======== Supplied data ========
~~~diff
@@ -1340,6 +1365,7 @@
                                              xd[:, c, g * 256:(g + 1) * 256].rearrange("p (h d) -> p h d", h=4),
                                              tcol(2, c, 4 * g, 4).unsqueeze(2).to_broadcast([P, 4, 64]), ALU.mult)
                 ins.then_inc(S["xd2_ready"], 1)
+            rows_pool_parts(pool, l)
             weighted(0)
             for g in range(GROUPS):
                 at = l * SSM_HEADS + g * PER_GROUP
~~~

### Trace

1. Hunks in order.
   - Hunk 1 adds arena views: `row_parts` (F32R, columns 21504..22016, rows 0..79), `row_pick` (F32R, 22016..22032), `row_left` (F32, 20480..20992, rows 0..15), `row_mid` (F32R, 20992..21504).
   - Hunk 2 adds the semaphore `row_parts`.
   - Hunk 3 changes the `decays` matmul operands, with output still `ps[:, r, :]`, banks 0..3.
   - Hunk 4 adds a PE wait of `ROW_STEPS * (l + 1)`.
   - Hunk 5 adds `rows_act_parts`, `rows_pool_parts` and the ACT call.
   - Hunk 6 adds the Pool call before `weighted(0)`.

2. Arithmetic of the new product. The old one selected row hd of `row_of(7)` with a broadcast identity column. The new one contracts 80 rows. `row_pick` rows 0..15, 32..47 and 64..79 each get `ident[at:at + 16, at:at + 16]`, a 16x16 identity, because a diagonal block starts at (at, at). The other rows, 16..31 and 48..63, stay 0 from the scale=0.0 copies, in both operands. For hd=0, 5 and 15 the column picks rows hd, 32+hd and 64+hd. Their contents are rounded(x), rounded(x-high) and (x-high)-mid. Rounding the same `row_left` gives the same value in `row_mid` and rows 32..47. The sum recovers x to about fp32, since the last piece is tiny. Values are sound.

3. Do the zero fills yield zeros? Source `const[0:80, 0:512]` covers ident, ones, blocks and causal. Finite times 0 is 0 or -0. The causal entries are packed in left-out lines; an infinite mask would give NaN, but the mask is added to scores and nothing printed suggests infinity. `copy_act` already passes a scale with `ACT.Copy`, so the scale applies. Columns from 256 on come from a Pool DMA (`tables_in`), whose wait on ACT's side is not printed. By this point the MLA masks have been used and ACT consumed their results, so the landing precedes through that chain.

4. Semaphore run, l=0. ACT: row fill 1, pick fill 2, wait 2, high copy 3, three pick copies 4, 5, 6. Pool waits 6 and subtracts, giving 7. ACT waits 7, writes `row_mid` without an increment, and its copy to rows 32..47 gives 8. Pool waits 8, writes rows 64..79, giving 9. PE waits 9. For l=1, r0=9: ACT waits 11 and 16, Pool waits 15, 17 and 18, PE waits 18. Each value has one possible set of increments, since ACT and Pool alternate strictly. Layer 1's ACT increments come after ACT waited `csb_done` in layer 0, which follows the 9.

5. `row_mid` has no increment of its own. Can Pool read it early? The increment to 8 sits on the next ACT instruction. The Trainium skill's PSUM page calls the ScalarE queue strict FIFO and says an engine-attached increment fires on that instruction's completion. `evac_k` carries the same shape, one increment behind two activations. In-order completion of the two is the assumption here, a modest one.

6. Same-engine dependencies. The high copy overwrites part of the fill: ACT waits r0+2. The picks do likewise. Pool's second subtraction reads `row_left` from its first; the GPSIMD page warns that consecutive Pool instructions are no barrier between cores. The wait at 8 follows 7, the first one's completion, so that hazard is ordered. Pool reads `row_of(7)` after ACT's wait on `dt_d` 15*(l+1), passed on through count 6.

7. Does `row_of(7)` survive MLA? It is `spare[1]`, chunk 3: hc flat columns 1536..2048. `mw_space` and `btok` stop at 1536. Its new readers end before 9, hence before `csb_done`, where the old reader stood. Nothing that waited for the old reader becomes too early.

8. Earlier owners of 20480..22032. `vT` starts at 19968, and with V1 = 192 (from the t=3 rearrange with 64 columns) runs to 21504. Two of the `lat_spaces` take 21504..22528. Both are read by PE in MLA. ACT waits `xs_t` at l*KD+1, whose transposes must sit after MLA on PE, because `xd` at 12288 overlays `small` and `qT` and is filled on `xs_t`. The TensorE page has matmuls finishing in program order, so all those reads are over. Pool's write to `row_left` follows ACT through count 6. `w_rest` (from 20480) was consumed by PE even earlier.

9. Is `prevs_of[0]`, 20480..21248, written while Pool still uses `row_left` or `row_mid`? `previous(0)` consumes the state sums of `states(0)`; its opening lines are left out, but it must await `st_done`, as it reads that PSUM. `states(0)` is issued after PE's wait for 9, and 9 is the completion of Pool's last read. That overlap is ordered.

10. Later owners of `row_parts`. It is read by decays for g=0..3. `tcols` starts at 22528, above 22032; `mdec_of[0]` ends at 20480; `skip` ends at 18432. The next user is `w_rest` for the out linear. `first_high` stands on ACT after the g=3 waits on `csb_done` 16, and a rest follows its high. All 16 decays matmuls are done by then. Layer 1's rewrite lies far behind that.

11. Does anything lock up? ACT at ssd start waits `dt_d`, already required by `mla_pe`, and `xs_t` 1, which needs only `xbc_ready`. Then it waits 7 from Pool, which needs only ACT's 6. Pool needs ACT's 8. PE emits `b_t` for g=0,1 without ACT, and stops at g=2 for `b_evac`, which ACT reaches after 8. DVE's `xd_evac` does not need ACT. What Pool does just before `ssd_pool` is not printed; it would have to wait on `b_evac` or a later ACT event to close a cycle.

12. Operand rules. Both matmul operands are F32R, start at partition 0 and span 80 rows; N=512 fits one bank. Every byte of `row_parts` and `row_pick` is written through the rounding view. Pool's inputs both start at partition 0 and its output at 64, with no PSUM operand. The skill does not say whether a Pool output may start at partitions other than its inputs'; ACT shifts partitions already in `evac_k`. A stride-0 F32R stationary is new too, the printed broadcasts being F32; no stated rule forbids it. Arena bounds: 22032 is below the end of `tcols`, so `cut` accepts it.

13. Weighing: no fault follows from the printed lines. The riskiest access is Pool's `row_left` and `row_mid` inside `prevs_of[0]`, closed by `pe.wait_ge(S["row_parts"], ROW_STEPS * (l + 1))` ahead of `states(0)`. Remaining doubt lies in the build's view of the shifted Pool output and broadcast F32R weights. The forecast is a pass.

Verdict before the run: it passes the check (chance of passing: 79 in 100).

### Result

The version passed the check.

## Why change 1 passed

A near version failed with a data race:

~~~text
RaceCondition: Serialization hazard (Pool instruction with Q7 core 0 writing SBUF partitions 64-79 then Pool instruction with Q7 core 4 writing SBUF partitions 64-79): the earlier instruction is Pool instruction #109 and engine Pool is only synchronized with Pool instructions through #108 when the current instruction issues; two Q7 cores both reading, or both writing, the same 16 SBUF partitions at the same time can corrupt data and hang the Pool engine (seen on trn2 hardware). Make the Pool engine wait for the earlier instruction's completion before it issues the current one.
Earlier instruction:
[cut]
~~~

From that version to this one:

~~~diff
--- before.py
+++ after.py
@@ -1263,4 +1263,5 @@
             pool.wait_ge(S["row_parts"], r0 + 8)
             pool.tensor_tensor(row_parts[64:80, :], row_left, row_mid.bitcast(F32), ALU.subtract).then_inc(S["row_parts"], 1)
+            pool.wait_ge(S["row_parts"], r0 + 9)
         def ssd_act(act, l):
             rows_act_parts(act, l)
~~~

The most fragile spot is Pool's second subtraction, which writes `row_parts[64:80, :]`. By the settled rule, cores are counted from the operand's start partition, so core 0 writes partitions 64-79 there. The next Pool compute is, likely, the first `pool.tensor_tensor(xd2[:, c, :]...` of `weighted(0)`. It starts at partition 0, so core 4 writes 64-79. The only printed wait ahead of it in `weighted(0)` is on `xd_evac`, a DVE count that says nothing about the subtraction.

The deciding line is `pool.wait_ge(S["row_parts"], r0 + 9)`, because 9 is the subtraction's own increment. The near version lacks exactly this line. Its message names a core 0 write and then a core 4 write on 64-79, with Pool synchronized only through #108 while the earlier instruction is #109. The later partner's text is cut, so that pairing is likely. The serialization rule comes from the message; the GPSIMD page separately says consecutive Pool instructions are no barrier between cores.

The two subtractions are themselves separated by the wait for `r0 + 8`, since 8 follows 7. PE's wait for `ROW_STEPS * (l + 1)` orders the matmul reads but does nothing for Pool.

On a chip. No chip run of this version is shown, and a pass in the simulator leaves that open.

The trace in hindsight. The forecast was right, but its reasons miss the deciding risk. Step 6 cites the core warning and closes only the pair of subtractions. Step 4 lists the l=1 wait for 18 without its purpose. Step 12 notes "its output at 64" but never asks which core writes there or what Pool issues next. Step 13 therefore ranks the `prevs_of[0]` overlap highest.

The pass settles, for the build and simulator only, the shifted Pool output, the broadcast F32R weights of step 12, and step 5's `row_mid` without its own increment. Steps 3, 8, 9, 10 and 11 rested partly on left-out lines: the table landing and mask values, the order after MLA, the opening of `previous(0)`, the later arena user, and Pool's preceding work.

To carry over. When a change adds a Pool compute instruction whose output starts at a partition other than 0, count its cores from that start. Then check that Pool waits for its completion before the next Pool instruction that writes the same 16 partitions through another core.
========
* Required action *
Isolate the lines above that contain the word "decays" and copy them.

* Completed task *
   - Hunk 3 changes the `decays` matmul operands, with output still `ps[:, r, :]`, banks 0..3.
10. Later owners of `row_parts`. It is read by decays for g=0..3. `tcols` starts at 22528, above 22032; `mdec_of[0]` ends at 20480; `skip` ends at 18432. The next user is `w_rest` for the out linear. `first_high` stands on ACT after the g=3 waits on `csb_done` 16, and a rest follows its high. All 16 decays matmuls are done by then. Layer 1's rewrite lies far behind that.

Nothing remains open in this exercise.